(Stored data)
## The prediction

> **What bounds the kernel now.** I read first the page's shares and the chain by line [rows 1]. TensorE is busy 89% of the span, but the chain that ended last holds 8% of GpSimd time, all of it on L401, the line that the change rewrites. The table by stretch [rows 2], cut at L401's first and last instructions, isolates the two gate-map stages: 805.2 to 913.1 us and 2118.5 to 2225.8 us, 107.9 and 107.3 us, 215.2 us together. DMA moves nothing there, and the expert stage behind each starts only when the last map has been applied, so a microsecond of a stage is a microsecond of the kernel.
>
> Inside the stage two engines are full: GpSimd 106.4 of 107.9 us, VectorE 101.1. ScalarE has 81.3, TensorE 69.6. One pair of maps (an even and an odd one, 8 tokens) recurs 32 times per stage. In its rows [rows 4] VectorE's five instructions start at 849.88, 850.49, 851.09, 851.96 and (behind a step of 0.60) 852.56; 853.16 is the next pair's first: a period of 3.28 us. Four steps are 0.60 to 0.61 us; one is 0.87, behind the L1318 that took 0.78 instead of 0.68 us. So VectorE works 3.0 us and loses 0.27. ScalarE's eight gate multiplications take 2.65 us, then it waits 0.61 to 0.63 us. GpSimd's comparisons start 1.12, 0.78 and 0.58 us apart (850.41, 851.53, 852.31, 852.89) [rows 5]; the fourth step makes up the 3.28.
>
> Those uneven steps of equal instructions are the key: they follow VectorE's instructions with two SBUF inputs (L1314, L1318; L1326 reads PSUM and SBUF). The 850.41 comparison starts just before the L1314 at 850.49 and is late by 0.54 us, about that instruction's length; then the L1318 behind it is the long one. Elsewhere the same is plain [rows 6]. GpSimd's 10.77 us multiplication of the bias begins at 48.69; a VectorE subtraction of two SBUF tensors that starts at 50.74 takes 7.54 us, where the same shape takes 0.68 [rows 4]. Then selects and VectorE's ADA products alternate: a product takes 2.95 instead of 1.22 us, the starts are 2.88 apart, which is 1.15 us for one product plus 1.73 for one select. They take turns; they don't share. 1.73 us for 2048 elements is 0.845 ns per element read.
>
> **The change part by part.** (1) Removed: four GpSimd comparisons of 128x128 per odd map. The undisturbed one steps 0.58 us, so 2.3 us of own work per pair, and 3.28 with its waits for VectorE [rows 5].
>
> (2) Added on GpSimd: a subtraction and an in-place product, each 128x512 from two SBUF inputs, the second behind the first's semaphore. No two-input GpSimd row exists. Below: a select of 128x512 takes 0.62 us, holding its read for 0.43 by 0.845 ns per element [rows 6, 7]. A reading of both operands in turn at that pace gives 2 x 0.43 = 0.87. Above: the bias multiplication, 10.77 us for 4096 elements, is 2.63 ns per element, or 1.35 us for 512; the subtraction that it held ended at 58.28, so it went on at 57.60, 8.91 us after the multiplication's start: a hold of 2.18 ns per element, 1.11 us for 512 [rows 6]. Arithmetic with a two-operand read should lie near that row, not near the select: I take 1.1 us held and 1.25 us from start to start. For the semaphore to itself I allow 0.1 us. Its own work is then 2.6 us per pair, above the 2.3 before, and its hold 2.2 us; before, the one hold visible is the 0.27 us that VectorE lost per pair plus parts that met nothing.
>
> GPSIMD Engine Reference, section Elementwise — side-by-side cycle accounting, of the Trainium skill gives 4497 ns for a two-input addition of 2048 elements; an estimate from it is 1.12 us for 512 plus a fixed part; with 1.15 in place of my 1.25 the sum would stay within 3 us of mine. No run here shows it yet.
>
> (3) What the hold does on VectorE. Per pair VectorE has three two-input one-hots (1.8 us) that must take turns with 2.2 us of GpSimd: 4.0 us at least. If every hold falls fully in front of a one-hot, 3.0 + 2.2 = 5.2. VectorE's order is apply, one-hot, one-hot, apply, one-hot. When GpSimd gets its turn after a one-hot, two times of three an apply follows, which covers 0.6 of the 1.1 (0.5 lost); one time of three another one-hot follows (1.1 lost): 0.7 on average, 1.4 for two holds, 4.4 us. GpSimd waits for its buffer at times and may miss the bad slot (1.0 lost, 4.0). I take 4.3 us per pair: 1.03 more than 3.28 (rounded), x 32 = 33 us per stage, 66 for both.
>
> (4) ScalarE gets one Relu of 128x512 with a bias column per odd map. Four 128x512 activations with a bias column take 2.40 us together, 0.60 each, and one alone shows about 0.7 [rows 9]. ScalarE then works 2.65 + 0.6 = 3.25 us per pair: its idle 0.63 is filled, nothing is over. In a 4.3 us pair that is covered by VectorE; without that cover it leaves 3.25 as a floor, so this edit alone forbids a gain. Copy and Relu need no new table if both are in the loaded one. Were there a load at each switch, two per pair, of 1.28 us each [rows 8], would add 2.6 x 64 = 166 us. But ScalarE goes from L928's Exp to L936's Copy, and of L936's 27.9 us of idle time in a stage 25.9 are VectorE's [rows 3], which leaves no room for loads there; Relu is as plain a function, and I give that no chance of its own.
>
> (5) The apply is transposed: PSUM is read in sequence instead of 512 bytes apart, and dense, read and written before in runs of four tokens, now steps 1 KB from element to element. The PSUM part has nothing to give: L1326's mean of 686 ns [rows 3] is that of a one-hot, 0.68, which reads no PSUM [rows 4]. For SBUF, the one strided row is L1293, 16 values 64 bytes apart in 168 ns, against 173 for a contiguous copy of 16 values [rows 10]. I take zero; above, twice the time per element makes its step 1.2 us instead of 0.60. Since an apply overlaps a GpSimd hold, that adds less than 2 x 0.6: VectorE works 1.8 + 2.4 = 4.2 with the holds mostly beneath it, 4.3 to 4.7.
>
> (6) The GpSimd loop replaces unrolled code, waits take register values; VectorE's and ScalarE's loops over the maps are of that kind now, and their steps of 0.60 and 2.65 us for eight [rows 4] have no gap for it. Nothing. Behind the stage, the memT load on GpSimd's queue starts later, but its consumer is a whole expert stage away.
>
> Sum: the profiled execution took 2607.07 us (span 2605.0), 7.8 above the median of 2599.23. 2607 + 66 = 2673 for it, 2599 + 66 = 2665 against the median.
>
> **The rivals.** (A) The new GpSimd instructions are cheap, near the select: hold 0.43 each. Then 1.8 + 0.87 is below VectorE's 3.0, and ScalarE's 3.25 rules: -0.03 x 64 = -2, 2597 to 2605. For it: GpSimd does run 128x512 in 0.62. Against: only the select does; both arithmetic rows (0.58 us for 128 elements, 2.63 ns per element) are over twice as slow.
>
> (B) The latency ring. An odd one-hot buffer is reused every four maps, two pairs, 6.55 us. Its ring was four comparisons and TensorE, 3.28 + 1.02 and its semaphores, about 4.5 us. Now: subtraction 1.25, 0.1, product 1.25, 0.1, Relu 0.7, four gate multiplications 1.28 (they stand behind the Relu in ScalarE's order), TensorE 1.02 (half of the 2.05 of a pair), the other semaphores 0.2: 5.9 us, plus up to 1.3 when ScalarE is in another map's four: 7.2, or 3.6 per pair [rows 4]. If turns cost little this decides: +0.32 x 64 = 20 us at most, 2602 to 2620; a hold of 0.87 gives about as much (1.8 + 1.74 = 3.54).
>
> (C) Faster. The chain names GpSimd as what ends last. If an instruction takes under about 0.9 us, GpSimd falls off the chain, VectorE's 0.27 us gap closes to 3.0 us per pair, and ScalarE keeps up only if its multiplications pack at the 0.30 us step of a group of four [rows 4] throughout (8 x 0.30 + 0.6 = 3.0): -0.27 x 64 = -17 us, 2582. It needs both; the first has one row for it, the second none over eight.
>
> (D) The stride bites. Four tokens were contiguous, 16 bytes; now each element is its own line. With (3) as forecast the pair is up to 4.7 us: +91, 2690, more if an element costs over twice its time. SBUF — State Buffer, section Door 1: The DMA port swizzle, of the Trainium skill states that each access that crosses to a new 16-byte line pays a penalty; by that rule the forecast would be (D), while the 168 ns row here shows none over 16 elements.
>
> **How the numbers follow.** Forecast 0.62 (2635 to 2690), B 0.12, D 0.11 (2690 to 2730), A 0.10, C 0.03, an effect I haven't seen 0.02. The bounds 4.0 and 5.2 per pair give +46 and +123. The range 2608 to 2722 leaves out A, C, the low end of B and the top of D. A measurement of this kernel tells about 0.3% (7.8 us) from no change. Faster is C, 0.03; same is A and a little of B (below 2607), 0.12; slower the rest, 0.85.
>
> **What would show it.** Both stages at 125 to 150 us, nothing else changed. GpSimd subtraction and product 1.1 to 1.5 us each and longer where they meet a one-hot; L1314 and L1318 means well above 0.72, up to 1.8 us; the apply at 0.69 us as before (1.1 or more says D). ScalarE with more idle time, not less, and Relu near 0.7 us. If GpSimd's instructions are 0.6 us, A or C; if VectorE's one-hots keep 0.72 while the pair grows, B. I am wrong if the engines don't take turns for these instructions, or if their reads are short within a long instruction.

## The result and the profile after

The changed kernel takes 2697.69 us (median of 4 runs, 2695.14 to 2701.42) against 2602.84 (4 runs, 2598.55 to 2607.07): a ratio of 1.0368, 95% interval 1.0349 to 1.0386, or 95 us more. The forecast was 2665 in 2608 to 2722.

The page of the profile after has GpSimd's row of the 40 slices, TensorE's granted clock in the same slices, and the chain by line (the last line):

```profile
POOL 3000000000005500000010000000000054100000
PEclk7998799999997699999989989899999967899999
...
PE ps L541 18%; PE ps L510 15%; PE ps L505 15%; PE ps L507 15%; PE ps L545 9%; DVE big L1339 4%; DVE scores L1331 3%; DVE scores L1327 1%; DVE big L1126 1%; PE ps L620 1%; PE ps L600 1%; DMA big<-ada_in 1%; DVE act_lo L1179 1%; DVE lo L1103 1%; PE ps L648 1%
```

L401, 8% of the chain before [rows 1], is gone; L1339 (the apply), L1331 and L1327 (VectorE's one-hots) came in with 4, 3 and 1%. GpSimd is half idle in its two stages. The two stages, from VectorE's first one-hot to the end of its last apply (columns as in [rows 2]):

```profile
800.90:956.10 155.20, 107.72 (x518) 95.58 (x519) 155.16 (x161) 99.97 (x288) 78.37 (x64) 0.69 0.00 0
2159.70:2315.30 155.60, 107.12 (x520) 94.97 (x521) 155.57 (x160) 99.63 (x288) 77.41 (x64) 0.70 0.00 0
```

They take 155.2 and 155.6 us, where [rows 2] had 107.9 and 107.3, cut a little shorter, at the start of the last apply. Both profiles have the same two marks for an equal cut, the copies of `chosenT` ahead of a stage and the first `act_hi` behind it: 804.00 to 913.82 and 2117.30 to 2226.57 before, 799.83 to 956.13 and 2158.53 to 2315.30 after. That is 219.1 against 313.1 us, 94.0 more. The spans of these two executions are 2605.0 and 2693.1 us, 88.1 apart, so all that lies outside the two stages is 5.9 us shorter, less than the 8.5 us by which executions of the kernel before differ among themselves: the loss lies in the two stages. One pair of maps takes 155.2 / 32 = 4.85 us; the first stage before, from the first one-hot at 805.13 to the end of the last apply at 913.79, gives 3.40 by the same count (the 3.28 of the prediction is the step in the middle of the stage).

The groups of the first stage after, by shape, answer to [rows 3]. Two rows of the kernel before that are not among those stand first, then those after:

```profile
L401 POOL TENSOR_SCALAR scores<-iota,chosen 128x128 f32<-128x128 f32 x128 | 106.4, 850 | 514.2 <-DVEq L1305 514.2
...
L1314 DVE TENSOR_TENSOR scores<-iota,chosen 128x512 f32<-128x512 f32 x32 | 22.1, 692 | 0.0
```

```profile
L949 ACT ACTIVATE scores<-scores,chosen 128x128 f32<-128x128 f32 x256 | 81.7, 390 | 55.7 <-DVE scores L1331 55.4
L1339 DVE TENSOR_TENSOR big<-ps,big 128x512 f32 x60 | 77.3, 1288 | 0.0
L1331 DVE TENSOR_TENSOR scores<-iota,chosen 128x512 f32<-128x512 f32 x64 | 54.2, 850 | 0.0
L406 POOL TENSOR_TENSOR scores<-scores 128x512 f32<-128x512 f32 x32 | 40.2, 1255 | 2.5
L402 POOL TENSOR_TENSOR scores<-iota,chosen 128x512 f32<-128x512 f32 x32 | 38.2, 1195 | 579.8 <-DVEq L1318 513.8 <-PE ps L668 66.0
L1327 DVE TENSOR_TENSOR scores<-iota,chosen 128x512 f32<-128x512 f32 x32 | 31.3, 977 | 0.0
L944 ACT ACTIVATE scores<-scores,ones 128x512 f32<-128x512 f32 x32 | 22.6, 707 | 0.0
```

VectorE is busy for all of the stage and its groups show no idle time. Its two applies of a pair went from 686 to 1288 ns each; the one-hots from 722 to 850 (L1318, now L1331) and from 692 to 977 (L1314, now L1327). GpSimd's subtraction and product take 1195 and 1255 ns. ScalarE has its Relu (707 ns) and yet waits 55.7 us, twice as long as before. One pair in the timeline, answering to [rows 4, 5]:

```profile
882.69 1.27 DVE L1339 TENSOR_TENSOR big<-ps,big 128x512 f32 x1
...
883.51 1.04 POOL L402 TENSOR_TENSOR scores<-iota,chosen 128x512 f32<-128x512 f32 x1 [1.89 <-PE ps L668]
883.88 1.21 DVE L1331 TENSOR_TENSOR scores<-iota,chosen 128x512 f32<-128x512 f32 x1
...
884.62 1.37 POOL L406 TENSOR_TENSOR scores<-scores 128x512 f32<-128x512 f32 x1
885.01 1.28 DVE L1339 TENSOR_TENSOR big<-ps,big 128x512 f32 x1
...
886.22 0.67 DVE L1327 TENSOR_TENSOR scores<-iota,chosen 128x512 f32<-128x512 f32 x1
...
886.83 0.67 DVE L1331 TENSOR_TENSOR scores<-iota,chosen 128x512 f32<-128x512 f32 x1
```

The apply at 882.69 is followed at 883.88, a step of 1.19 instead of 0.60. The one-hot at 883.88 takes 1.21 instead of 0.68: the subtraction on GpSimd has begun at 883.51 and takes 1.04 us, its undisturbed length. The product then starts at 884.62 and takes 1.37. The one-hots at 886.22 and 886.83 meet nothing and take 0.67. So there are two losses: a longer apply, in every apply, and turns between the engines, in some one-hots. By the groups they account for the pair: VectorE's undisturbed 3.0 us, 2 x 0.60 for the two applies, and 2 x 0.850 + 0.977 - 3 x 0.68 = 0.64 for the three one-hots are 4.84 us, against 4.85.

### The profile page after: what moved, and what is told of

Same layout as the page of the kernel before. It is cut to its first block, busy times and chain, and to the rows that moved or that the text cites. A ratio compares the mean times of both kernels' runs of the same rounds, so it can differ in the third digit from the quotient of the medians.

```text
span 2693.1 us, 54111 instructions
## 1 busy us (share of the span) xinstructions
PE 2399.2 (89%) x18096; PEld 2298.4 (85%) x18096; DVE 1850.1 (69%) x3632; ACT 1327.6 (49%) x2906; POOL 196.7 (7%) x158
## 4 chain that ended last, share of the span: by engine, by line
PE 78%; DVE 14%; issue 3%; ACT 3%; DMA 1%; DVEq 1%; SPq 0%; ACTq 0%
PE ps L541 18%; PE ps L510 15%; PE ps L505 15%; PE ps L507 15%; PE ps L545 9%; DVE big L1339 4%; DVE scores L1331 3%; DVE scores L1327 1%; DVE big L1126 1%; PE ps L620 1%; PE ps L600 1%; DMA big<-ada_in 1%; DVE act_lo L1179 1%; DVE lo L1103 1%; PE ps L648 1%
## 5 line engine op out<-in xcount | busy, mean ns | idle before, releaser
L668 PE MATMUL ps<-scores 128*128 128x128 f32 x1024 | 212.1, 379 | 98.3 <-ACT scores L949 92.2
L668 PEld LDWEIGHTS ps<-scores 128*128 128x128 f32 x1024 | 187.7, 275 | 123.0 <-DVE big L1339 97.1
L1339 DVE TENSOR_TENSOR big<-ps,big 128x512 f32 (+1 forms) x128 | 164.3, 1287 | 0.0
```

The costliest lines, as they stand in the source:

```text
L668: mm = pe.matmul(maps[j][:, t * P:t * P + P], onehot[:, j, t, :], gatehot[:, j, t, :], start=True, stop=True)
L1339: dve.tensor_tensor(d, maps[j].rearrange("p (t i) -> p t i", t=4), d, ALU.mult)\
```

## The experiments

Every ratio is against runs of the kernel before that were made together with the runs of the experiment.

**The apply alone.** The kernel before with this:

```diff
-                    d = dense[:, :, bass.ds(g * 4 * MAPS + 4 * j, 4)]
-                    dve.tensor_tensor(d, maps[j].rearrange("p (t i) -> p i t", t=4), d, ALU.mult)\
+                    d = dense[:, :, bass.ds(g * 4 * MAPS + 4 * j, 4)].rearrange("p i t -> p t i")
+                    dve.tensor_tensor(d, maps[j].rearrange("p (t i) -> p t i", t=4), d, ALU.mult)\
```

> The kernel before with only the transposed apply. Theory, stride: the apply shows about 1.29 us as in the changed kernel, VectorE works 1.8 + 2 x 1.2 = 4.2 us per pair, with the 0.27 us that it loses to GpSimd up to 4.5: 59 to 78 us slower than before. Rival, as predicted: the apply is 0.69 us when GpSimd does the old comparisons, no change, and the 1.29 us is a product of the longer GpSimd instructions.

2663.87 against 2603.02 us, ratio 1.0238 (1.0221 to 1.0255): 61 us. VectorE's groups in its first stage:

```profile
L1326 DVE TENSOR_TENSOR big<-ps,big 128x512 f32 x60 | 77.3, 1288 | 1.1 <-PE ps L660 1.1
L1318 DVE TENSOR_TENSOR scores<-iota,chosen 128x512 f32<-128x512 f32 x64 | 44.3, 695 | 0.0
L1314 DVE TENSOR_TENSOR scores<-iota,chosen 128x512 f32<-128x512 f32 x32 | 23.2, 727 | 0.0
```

## About this exercise
Of the lines in the data, report each one containing the string "rearrange".

## Answer section
L1339: dve.tensor_tensor(d, maps[j].rearrange("p (t i) -> p t i", t=4), d, ALU.mult)\
-                    dve.tensor_tensor(d, maps[j].rearrange("p (t i) -> p i t", t=4), d, ALU.mult)\
+                    d = dense[:, :, bass.ds(g * 4 * MAPS + 4 * j, 4)].rearrange("p i t -> p t i")
+                    dve.tensor_tensor(d, maps[j].rearrange("p (t i) -> p t i", t=4), d, ALU.mult)\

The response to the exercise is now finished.